EXERCISE AIM. Reproduce exactly, from the data that follows, the line with "reads three banks.", the line with "3. Does the", and every line that lies between them.

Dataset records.
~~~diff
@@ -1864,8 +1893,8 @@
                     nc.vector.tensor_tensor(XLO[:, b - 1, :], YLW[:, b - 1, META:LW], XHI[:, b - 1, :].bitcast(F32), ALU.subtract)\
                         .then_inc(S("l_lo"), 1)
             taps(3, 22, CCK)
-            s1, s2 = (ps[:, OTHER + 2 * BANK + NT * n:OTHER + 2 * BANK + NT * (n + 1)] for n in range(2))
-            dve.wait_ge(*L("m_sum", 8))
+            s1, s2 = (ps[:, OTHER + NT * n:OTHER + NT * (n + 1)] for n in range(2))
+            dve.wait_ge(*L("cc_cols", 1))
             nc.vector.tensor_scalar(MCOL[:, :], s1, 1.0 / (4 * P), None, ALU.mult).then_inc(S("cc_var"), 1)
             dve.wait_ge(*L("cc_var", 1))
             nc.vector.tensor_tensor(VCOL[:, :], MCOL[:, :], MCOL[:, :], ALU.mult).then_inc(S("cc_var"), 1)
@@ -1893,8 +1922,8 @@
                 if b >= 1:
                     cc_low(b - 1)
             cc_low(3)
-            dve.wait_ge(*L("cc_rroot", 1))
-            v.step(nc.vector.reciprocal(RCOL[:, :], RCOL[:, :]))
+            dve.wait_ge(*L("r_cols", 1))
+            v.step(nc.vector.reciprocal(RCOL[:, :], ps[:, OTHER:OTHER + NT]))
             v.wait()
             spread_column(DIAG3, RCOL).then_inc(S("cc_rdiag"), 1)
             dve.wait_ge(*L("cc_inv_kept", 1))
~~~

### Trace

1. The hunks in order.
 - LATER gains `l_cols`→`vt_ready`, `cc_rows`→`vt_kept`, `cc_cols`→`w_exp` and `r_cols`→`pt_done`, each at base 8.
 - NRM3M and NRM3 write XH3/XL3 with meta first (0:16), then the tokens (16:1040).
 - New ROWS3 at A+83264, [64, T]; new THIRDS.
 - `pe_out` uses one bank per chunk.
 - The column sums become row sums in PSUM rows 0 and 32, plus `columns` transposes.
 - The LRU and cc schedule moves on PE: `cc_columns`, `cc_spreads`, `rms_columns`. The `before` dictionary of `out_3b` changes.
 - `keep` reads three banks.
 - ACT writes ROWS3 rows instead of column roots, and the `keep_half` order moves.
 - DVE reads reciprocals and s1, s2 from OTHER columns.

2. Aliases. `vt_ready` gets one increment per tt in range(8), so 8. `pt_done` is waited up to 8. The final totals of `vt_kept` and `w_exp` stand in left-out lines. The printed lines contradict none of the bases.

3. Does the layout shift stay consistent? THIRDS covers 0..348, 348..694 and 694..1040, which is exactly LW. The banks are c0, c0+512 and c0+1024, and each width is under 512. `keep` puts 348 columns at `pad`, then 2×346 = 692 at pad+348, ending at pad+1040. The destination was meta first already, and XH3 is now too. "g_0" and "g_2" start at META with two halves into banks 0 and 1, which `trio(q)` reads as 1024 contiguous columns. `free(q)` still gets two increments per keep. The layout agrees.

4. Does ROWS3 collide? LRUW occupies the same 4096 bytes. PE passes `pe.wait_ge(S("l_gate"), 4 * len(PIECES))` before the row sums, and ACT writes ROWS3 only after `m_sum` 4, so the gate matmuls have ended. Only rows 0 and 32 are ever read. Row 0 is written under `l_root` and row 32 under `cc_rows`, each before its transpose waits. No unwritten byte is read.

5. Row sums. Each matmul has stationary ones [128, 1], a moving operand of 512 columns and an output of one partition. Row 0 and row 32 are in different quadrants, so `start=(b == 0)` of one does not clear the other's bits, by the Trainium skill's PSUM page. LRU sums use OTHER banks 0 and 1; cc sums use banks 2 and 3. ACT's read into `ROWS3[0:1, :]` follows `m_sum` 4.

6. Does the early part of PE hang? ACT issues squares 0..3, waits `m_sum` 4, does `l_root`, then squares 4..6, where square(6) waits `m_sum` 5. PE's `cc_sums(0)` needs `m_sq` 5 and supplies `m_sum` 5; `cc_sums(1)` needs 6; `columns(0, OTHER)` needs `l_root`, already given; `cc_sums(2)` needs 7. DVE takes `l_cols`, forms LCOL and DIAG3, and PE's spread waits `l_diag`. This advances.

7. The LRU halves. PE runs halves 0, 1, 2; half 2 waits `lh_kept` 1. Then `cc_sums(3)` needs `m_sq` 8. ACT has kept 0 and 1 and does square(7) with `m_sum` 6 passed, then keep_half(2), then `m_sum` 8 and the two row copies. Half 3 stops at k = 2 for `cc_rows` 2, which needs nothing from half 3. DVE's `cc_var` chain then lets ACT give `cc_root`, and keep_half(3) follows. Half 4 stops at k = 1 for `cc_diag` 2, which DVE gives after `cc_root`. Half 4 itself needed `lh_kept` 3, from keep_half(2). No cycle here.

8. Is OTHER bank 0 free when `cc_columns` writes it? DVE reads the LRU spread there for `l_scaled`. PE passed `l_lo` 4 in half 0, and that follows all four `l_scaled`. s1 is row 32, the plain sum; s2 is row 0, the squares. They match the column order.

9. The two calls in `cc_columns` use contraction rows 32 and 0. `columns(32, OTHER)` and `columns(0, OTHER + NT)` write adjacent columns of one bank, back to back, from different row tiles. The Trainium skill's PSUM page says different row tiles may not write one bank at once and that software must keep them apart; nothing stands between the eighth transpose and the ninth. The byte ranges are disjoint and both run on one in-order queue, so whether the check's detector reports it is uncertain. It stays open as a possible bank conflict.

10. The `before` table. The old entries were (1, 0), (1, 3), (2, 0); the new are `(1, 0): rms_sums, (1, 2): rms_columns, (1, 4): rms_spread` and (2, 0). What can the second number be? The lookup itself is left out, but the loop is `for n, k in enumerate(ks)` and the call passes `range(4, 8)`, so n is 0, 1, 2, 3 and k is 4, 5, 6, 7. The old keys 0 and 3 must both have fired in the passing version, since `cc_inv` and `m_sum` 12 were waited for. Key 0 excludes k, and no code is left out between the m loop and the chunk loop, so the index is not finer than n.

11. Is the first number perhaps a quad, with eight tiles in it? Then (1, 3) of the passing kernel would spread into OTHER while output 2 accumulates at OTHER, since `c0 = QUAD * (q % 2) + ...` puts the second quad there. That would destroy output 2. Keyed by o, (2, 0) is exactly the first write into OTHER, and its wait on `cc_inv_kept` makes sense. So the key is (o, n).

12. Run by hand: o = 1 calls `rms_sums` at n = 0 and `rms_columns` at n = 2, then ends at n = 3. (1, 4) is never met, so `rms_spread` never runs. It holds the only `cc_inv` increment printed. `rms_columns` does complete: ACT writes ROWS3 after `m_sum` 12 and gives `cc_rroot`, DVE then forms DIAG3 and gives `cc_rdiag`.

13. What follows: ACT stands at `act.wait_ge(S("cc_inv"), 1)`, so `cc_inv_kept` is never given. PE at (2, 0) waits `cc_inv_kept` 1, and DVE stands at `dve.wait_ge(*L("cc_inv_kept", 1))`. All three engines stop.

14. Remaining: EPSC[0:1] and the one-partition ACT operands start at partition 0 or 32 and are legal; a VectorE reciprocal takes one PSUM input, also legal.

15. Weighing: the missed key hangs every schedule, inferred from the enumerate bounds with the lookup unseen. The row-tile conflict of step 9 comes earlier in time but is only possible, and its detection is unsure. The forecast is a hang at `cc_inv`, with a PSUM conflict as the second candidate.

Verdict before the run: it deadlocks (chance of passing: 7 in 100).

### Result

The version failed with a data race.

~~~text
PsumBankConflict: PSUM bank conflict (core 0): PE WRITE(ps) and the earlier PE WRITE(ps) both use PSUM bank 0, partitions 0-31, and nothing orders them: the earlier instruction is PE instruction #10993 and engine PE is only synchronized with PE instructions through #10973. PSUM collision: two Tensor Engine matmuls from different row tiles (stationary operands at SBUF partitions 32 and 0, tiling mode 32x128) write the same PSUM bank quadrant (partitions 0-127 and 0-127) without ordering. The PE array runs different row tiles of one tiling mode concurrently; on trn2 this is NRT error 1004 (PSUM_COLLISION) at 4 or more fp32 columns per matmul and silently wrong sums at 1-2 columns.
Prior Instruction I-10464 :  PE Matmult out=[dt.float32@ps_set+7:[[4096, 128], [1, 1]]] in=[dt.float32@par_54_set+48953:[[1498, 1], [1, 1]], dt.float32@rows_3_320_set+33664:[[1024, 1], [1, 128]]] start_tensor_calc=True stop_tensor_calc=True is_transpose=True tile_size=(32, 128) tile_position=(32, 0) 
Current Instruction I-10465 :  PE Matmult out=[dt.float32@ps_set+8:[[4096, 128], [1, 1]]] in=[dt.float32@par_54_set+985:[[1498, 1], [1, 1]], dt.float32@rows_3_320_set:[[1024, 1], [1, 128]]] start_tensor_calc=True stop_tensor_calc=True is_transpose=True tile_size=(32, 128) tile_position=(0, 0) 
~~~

SOLUTION TO THE PROBLEM.
 - `keep` reads three banks.
 - ACT writes ROWS3 rows instead of column roots, and the `keep_half` order moves.
 - DVE reads reciprocals and s1, s2 from OTHER columns.

2. Aliases. `vt_ready` gets one increment per tt in range(8), so 8. `pt_done` is waited up to 8. The final totals of `vt_kept` and `w_exp` stand in left-out lines. The printed lines contradict none of the bases.

3. Does the layout shift stay consistent? THIRDS covers 0..348, 348..694 and 694..1040, which is exactly LW. The banks are c0, c0+512 and c0+1024, and each width is under 512. `keep` puts 348 columns at `pad`, then 2×346 = 692 at pad+348, ending at pad+1040. The destination was meta first already, and XH3 is now too. "g_0" and "g_2" start at META with two halves into banks 0 and 1, which `trio(q)` reads as 1024 contiguous columns. `free(q)` still gets two increments per keep. The layout agrees.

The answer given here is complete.